* **The data**:
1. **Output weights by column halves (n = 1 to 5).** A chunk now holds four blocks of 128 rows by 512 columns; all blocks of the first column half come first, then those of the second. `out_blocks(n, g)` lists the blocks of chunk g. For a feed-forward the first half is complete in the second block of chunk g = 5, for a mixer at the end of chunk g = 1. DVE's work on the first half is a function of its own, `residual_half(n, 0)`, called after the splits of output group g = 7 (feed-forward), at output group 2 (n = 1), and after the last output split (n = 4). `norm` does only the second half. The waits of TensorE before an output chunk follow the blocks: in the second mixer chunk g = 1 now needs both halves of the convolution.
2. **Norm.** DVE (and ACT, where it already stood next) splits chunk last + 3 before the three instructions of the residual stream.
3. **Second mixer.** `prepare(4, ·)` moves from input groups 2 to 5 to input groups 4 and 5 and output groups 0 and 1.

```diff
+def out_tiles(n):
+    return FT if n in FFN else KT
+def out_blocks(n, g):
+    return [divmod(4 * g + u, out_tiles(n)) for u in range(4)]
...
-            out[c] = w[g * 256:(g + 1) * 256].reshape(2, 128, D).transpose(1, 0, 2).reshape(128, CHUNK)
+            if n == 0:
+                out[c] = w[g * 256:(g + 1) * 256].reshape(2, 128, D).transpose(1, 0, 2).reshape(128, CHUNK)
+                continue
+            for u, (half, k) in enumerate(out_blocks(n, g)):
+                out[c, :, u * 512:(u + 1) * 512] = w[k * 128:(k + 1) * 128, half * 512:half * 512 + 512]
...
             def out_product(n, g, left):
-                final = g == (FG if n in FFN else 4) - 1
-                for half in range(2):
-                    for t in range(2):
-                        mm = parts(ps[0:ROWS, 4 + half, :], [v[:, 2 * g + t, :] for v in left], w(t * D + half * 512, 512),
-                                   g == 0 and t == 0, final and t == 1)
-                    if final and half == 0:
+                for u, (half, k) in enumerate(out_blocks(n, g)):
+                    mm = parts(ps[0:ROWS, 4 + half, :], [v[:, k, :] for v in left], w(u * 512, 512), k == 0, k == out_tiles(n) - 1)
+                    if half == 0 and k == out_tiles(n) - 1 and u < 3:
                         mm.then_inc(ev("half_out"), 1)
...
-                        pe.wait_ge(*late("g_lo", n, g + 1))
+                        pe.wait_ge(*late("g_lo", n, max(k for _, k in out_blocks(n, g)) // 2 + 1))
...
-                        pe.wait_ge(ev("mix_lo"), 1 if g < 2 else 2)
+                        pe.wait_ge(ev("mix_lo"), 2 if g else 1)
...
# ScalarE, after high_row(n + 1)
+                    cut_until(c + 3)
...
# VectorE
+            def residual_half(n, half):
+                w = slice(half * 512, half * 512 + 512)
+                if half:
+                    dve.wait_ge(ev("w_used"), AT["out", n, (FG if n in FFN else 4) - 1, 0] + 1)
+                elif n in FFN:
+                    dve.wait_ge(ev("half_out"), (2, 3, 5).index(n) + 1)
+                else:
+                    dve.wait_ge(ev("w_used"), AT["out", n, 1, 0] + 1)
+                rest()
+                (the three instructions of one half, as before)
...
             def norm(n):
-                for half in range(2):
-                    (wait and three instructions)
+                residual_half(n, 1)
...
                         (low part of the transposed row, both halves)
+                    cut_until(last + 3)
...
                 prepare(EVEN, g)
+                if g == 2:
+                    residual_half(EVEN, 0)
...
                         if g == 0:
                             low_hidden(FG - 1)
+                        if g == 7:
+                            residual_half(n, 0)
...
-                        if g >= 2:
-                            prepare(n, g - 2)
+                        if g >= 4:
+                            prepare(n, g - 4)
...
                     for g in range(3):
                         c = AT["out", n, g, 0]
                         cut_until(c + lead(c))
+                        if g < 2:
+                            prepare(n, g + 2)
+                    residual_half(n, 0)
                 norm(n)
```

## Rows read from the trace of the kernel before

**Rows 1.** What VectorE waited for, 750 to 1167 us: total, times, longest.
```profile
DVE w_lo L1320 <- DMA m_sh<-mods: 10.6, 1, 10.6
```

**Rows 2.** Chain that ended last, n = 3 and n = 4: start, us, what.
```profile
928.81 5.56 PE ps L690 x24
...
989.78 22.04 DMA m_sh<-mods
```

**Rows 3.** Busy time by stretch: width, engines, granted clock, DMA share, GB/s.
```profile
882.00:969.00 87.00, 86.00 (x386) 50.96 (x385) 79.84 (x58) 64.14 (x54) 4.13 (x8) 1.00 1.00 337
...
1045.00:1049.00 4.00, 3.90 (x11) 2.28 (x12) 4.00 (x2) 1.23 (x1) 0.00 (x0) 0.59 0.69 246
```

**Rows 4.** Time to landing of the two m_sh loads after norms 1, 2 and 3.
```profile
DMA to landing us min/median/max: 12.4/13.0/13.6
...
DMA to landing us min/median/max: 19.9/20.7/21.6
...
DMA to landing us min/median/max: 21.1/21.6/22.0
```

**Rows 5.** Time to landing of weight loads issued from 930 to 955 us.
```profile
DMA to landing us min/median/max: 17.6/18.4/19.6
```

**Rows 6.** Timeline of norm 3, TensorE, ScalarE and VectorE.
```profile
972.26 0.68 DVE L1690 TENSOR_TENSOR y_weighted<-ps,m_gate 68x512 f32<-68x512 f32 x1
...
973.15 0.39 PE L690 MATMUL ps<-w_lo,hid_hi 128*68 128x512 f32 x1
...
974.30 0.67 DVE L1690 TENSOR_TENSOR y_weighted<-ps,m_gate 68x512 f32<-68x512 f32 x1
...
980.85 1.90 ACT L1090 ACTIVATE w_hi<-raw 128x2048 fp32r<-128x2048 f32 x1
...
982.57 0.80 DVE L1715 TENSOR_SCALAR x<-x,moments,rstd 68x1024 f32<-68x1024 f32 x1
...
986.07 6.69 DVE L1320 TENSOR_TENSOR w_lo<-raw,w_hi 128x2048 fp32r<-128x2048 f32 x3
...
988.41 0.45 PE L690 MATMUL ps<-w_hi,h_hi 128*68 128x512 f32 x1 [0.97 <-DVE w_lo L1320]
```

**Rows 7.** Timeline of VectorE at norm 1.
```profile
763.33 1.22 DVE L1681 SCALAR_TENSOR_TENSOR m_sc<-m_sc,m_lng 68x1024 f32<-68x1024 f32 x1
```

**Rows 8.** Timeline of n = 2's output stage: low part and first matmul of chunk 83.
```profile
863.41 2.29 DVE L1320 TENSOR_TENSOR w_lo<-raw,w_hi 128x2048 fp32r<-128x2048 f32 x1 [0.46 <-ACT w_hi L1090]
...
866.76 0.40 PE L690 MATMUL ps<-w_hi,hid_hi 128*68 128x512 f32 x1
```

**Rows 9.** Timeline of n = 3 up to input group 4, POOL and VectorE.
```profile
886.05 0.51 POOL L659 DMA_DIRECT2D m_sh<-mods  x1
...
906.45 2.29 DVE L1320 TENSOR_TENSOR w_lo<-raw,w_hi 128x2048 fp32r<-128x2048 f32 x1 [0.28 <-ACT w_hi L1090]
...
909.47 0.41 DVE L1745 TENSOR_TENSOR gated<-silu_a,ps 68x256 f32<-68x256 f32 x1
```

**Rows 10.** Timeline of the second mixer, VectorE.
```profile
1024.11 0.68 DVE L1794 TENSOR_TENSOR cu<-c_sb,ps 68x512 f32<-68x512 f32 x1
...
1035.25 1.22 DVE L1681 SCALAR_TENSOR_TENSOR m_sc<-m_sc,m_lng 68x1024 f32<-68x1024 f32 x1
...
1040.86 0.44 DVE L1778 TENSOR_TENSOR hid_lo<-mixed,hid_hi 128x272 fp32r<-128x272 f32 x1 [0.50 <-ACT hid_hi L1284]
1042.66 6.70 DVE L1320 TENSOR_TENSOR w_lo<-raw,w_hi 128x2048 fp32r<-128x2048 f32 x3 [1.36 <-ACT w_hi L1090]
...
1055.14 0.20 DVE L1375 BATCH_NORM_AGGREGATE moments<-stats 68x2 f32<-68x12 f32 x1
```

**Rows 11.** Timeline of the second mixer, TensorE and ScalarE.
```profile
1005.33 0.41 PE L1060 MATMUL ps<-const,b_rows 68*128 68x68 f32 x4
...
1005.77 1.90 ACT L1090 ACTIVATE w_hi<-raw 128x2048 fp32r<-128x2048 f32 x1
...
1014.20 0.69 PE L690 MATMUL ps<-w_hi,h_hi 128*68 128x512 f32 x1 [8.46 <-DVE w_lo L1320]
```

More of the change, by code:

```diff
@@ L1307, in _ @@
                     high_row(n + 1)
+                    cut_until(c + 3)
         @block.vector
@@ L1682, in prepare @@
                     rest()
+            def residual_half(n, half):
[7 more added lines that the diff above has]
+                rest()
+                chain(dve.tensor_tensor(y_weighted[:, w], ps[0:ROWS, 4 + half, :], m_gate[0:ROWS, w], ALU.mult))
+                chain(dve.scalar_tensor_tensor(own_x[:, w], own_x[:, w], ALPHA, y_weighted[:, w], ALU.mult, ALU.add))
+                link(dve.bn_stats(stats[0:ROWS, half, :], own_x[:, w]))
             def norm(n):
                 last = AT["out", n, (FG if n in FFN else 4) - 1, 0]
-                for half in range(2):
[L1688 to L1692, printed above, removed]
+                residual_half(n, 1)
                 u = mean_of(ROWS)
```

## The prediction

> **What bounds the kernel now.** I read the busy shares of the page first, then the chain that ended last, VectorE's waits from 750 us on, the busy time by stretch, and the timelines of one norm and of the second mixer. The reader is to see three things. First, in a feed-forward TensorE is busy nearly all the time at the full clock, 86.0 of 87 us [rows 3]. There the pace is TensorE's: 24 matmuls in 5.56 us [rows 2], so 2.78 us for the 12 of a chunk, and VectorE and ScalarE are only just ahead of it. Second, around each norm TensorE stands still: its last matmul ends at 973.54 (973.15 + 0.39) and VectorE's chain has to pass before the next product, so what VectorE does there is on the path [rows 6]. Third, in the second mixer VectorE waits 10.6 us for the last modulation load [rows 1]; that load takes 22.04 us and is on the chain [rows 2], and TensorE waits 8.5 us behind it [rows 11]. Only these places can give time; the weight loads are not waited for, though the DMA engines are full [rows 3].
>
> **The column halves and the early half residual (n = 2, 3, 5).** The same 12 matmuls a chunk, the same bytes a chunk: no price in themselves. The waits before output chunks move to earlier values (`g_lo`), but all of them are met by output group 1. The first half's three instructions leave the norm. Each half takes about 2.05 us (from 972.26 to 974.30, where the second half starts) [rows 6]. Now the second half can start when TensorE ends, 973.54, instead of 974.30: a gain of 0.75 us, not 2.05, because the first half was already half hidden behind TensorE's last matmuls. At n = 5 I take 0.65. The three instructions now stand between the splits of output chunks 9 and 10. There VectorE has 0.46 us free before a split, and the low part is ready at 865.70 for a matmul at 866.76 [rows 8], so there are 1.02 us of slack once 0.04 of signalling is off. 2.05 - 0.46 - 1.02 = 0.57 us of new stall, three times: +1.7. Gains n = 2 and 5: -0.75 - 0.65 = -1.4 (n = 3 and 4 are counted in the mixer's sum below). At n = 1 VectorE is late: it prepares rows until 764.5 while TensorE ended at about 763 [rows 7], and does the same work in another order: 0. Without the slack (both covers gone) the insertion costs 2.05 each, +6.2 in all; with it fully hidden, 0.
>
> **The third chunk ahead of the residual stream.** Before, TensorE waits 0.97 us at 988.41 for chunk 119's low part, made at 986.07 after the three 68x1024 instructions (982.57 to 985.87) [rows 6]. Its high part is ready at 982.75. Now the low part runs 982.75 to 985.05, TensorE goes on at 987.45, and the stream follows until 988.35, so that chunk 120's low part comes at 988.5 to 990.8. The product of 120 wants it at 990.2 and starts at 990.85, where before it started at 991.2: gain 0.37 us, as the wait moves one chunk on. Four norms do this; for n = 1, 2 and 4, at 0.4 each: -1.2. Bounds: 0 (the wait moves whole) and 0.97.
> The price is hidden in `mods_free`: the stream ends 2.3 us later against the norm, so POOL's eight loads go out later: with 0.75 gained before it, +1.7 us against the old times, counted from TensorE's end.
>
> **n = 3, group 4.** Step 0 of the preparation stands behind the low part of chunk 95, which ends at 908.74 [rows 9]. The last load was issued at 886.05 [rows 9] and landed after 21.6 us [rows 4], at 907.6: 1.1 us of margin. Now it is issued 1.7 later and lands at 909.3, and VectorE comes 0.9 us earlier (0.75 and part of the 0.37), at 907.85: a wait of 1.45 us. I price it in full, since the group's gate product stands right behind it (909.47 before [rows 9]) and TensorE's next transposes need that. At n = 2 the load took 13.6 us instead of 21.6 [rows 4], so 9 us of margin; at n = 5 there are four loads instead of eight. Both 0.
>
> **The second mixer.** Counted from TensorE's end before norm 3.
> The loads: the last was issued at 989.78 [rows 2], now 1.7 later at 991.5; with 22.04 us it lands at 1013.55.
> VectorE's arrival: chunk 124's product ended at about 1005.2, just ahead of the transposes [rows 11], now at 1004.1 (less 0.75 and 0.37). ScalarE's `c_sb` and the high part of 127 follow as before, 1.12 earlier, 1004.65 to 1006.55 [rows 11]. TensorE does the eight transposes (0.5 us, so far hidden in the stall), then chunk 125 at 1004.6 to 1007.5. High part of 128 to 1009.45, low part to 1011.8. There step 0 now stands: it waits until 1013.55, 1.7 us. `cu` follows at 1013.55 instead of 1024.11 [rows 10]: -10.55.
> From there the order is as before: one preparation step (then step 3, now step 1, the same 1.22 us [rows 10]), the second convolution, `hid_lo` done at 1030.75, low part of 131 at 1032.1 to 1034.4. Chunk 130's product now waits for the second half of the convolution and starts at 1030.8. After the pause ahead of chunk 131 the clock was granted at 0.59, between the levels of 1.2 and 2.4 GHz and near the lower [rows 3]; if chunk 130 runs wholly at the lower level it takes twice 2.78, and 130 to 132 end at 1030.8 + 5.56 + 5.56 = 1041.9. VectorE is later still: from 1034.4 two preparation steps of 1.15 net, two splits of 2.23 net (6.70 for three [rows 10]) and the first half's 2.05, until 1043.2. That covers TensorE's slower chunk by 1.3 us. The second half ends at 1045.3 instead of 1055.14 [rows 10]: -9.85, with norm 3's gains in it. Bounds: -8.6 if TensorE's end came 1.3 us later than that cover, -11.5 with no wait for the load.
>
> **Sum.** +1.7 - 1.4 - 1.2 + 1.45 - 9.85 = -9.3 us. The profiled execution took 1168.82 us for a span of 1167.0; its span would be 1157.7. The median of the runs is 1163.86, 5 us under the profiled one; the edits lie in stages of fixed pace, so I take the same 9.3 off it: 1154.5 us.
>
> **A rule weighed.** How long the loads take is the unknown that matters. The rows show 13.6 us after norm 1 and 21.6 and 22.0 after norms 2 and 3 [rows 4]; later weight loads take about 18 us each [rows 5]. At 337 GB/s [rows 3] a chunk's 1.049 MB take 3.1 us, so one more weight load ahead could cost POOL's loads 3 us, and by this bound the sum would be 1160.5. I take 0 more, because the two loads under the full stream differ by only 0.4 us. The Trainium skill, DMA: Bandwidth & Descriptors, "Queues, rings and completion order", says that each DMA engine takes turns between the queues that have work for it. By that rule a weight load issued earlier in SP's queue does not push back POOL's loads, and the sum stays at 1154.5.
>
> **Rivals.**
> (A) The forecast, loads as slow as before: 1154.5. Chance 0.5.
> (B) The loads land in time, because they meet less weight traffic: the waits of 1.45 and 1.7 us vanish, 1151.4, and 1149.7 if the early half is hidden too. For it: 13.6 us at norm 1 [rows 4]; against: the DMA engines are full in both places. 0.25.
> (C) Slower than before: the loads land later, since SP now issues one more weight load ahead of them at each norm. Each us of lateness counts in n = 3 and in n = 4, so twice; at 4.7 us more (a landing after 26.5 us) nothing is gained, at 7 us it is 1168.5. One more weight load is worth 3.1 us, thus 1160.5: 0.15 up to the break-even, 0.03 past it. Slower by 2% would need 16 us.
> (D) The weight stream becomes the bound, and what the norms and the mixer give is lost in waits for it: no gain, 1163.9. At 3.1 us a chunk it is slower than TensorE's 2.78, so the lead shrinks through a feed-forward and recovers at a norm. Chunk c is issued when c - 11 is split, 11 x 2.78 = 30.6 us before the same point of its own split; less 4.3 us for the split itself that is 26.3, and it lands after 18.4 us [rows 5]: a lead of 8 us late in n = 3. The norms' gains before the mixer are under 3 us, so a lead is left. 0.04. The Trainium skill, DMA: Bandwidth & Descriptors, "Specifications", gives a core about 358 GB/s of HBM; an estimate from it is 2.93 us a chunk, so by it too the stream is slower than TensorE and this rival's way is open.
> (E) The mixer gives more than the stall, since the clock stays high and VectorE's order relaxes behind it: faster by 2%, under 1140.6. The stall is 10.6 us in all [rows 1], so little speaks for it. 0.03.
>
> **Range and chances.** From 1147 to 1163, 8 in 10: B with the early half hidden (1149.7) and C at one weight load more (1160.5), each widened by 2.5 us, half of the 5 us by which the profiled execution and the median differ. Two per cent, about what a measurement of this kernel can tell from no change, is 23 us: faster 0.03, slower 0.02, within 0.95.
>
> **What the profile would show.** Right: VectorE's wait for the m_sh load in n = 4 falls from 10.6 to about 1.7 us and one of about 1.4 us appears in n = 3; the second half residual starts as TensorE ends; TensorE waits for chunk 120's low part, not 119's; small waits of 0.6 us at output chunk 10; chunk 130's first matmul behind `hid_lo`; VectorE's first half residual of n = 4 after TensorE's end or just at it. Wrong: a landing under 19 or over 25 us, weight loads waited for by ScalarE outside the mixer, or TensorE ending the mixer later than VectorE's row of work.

* **Exercise instructions**: Across the entries, state how many lines contain "gives", giving the number only.

* **Exercise answer**: 2